__Information__
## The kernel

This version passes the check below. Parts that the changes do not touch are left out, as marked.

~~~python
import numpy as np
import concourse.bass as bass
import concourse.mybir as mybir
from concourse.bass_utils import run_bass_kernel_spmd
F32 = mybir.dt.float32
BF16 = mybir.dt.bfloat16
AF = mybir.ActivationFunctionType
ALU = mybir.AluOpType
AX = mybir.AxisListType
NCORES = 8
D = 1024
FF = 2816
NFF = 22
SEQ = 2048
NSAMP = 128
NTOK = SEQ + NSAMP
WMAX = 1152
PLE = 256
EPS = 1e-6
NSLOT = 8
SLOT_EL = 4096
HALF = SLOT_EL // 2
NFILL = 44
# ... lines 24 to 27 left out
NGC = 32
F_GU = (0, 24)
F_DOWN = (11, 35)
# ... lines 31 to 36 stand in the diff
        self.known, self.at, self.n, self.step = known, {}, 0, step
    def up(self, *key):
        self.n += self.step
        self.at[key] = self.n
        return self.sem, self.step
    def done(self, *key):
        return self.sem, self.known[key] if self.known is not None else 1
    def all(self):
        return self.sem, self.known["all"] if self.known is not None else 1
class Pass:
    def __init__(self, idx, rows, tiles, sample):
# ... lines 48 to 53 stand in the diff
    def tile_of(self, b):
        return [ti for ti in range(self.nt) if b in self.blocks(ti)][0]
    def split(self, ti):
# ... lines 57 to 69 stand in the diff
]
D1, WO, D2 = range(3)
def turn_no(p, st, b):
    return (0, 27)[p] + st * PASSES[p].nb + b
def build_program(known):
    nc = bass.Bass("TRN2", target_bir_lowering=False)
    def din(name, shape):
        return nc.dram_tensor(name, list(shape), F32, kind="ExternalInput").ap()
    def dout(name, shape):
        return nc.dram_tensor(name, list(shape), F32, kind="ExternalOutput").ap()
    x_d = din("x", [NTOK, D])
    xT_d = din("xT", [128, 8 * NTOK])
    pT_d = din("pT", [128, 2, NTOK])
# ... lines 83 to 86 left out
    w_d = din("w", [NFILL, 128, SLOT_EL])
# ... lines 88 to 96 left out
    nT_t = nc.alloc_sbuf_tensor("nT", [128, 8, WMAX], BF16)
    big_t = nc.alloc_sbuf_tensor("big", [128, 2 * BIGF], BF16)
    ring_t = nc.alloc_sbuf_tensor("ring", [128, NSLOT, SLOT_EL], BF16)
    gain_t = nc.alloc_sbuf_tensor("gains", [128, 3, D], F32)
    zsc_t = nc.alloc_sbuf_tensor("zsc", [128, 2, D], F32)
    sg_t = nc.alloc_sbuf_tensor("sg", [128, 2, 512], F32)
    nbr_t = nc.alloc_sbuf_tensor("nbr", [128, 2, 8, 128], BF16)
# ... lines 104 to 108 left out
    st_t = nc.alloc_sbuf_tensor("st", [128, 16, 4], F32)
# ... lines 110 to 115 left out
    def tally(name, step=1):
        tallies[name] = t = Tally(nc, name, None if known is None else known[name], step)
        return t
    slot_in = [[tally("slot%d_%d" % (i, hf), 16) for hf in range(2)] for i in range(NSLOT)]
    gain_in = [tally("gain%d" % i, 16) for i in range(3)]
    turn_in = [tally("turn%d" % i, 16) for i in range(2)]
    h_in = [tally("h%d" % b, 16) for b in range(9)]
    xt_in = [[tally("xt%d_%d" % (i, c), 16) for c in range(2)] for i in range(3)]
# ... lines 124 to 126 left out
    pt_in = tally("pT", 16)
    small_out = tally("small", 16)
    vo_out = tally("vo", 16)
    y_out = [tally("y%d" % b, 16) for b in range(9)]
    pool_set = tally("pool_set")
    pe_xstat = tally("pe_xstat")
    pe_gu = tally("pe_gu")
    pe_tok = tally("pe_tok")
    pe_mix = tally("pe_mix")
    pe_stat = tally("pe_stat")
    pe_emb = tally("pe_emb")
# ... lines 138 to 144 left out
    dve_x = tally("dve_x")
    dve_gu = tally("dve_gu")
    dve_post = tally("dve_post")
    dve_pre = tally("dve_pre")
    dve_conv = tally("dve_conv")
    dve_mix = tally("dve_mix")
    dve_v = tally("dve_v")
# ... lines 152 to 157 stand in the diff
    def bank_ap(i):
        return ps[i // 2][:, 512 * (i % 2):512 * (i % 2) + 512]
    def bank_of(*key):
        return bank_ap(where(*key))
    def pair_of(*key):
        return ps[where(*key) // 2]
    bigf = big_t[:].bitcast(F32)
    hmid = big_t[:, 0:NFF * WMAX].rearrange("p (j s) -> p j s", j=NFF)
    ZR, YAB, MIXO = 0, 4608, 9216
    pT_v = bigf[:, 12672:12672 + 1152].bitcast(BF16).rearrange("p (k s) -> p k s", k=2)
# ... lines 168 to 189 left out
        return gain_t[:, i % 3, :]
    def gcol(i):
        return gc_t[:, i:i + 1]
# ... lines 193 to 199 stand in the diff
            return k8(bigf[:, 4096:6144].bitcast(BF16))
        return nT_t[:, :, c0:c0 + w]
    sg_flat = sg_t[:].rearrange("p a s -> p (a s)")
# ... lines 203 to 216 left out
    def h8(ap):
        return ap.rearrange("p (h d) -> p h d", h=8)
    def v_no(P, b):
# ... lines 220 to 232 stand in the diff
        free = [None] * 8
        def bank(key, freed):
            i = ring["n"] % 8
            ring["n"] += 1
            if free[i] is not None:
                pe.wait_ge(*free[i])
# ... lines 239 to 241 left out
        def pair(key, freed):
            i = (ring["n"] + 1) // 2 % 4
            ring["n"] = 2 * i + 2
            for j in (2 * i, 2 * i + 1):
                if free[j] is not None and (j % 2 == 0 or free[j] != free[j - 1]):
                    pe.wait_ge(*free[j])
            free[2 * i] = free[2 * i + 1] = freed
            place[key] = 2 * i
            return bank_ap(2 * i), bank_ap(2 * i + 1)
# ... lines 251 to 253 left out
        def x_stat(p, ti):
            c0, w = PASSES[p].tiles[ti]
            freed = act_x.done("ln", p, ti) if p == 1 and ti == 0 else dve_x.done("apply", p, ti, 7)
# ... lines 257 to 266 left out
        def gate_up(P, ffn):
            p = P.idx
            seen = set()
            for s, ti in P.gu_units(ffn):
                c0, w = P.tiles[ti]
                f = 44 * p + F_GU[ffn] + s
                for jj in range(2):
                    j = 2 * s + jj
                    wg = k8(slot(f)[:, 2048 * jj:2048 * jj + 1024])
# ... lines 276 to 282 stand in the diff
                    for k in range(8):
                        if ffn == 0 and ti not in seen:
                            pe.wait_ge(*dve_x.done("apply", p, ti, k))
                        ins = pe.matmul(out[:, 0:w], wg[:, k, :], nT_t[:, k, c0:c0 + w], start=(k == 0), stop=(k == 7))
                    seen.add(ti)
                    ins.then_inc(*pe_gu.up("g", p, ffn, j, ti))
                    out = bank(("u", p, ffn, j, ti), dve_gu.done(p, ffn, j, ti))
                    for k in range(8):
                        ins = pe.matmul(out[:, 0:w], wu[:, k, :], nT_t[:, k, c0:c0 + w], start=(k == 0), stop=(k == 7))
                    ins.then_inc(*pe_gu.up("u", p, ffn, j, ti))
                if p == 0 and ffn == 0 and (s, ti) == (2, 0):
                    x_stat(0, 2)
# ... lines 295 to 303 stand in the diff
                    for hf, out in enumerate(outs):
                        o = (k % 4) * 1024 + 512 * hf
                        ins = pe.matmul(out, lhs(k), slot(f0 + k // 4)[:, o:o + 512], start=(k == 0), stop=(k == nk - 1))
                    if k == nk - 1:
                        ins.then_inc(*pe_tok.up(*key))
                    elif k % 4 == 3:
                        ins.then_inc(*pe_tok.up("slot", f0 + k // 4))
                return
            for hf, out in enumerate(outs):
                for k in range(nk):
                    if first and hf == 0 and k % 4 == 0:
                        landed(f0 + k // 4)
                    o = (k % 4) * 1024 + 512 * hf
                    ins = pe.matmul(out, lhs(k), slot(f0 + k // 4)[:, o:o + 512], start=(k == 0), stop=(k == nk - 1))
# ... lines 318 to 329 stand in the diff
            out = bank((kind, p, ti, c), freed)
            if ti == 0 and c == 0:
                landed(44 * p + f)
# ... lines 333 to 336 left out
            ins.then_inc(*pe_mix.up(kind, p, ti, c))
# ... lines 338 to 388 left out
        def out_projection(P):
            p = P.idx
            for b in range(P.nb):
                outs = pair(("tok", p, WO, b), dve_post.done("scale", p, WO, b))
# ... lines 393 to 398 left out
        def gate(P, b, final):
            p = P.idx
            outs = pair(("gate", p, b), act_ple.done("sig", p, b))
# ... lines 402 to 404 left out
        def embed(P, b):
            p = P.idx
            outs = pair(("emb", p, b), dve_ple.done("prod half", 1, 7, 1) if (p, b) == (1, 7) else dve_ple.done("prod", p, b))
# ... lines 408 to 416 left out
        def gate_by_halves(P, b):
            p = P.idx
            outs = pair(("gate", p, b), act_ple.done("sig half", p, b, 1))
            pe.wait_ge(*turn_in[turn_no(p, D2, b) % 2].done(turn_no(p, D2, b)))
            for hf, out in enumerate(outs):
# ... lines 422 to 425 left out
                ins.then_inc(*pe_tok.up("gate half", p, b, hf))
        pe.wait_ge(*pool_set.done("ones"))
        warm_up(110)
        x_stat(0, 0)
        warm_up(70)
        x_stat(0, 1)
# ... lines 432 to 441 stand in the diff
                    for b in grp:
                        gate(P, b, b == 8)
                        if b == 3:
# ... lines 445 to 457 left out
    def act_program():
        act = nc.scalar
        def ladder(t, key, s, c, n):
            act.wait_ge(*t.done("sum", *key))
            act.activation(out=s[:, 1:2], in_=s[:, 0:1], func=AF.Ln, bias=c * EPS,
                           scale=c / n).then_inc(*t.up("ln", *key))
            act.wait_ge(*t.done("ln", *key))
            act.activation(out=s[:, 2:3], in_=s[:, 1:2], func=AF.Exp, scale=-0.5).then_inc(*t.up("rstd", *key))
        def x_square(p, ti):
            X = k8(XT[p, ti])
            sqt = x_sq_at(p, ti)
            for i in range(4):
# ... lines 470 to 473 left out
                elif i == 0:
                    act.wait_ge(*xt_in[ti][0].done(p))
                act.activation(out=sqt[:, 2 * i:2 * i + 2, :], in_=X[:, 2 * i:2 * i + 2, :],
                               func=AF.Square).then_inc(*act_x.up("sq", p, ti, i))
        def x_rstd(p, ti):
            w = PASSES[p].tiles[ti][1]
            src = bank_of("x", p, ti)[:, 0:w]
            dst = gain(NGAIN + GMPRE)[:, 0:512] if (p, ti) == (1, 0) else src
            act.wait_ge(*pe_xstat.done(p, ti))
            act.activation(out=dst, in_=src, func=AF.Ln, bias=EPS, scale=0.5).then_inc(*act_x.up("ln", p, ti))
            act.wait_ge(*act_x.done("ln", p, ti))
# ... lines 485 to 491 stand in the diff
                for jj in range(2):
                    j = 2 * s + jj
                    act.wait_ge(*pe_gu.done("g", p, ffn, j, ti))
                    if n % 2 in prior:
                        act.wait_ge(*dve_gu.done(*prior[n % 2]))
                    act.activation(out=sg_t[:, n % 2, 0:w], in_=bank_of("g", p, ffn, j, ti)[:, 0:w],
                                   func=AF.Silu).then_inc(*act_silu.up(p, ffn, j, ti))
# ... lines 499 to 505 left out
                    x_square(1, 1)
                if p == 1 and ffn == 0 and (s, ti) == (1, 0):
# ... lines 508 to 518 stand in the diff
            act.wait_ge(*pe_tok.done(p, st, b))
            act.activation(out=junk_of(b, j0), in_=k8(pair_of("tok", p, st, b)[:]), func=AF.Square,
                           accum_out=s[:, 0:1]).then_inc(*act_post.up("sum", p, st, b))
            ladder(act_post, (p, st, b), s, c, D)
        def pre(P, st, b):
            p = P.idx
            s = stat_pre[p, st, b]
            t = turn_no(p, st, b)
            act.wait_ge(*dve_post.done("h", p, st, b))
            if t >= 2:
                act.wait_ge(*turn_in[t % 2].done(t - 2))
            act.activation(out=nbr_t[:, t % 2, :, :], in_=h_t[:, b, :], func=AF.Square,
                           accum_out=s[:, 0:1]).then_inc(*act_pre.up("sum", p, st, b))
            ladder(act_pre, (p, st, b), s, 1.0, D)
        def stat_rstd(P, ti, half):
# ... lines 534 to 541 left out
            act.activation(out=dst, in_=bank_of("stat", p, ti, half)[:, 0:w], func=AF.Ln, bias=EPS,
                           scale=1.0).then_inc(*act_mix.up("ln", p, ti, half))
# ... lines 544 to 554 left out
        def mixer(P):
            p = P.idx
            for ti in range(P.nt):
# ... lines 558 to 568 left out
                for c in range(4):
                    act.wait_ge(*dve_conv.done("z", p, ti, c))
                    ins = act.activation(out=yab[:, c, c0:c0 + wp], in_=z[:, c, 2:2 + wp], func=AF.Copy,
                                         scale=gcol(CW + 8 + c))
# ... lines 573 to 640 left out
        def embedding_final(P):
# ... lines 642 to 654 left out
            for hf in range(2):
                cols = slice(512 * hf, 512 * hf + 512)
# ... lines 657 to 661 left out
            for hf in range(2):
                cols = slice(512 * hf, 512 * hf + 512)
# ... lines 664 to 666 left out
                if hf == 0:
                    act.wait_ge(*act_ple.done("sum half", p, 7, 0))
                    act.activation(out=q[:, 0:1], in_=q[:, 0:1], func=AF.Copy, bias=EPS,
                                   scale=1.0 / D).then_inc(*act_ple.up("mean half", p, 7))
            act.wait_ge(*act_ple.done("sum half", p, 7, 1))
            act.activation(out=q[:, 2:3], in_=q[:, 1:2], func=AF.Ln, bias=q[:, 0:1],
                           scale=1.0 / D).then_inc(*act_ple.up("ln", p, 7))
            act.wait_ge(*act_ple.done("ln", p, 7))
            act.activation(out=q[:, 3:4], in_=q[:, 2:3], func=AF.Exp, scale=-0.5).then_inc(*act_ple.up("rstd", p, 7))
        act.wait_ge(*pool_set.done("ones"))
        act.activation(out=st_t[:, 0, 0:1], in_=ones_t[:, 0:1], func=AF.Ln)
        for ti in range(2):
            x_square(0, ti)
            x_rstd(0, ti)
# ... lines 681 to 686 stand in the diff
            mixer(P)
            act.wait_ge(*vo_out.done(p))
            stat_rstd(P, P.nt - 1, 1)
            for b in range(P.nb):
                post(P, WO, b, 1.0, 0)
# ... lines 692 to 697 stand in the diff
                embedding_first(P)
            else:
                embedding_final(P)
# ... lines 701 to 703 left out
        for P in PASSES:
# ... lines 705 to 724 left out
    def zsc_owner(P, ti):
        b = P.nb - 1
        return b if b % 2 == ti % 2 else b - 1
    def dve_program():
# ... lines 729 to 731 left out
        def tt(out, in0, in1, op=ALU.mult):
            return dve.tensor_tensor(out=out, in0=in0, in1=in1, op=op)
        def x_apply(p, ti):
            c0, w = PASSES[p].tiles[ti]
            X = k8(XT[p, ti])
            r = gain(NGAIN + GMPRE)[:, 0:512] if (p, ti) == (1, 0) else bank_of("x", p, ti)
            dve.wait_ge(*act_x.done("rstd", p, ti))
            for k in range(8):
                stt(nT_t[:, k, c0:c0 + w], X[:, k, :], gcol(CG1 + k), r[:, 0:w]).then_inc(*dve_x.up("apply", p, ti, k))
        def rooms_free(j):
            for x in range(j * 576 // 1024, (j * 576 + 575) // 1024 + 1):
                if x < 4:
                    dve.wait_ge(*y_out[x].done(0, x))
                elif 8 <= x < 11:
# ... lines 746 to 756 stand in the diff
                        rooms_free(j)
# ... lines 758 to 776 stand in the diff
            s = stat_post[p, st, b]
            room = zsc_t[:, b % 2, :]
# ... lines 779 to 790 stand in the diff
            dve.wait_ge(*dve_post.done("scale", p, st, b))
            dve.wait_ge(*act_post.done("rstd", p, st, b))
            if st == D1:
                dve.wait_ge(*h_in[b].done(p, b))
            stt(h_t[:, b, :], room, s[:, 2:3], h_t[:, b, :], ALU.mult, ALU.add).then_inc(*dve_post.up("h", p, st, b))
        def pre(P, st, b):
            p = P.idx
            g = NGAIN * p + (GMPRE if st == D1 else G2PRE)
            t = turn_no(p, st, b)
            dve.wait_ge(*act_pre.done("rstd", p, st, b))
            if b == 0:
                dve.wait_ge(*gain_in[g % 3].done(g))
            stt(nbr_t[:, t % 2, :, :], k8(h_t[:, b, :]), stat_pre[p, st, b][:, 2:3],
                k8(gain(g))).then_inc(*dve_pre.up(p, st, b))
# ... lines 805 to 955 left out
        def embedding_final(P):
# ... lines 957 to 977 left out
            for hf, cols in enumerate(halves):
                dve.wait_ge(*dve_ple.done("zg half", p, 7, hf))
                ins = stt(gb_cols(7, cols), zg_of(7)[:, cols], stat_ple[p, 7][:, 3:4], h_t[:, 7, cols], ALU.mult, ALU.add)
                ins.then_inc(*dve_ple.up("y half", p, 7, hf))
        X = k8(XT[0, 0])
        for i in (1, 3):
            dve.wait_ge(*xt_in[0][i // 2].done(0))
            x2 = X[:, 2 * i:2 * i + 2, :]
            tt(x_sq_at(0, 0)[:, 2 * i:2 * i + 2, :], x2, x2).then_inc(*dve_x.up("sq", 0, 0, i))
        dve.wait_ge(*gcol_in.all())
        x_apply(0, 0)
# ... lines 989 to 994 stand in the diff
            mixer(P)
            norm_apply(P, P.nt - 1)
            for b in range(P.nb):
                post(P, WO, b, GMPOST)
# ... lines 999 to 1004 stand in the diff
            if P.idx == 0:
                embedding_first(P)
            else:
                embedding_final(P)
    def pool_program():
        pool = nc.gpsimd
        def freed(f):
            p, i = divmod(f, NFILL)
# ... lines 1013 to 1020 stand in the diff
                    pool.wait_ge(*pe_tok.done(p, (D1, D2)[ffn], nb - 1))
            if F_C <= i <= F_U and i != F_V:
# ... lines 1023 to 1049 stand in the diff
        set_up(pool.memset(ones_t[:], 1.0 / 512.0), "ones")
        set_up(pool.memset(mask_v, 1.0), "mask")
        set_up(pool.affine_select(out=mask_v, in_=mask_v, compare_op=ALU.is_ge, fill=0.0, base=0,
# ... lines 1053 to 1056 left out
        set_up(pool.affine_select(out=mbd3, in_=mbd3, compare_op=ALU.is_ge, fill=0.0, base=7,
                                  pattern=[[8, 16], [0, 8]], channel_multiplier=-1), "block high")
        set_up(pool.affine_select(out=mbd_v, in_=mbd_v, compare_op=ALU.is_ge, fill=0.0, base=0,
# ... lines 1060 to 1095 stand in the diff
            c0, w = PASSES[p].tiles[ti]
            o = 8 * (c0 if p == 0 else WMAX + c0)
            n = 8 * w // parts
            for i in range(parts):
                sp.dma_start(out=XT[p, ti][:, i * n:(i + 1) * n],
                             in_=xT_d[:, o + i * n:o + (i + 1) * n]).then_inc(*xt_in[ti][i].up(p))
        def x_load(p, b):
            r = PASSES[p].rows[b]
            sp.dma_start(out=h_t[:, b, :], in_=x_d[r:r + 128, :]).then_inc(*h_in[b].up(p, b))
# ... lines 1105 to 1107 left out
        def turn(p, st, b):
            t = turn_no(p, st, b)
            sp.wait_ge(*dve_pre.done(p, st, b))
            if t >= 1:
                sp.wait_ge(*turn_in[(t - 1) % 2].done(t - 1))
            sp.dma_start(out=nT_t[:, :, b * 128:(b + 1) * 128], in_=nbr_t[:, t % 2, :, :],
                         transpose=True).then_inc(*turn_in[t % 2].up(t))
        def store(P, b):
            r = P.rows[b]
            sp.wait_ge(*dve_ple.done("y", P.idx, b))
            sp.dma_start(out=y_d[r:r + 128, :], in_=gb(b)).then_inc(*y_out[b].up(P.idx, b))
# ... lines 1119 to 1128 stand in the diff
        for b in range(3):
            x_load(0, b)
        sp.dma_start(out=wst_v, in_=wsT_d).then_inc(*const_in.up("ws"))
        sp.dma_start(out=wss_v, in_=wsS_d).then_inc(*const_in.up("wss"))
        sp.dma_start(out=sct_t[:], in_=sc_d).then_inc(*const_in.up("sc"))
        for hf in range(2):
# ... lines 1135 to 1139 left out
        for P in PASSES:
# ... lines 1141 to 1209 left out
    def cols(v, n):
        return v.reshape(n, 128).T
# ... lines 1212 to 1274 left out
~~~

__Your task__
Return, with no change at all, every line in the entries above from the line containing "free[2 * i]" through the line containing "ins = pe.matmul(out[:, 0:w], wu[:, k, :], nT_t[:, k, c0:c0".

__Solution below__
            free[2 * i] = free[2 * i + 1] = freed
            place[key] = 2 * i
            return bank_ap(2 * i), bank_ap(2 * i + 1)
# ... lines 251 to 253 left out
        def x_stat(p, ti):
            c0, w = PASSES[p].tiles[ti]
            freed = act_x.done("ln", p, ti) if p == 1 and ti == 0 else dve_x.done("apply", p, ti, 7)
# ... lines 257 to 266 left out
        def gate_up(P, ffn):
            p = P.idx
            seen = set()
            for s, ti in P.gu_units(ffn):
                c0, w = P.tiles[ti]
                f = 44 * p + F_GU[ffn] + s
                for jj in range(2):
                    j = 2 * s + jj
                    wg = k8(slot(f)[:, 2048 * jj:2048 * jj + 1024])
# ... lines 276 to 282 stand in the diff
                    for k in range(8):
                        if ffn == 0 and ti not in seen:
                            pe.wait_ge(*dve_x.done("apply", p, ti, k))
                        ins = pe.matmul(out[:, 0:w], wg[:, k, :], nT_t[:, k, c0:c0 + w], start=(k == 0), stop=(k == 7))
                    seen.add(ti)
                    ins.then_inc(*pe_gu.up("g", p, ffn, j, ti))
                    out = bank(("u", p, ffn, j, ti), dve_gu.done(p, ffn, j, ti))
                    for k in range(8):
                        ins = pe.matmul(out[:, 0:w], wu[:, k, :], nT_t[:, k, c0:c0 + w], start=(k == 0), stop=(k == 7))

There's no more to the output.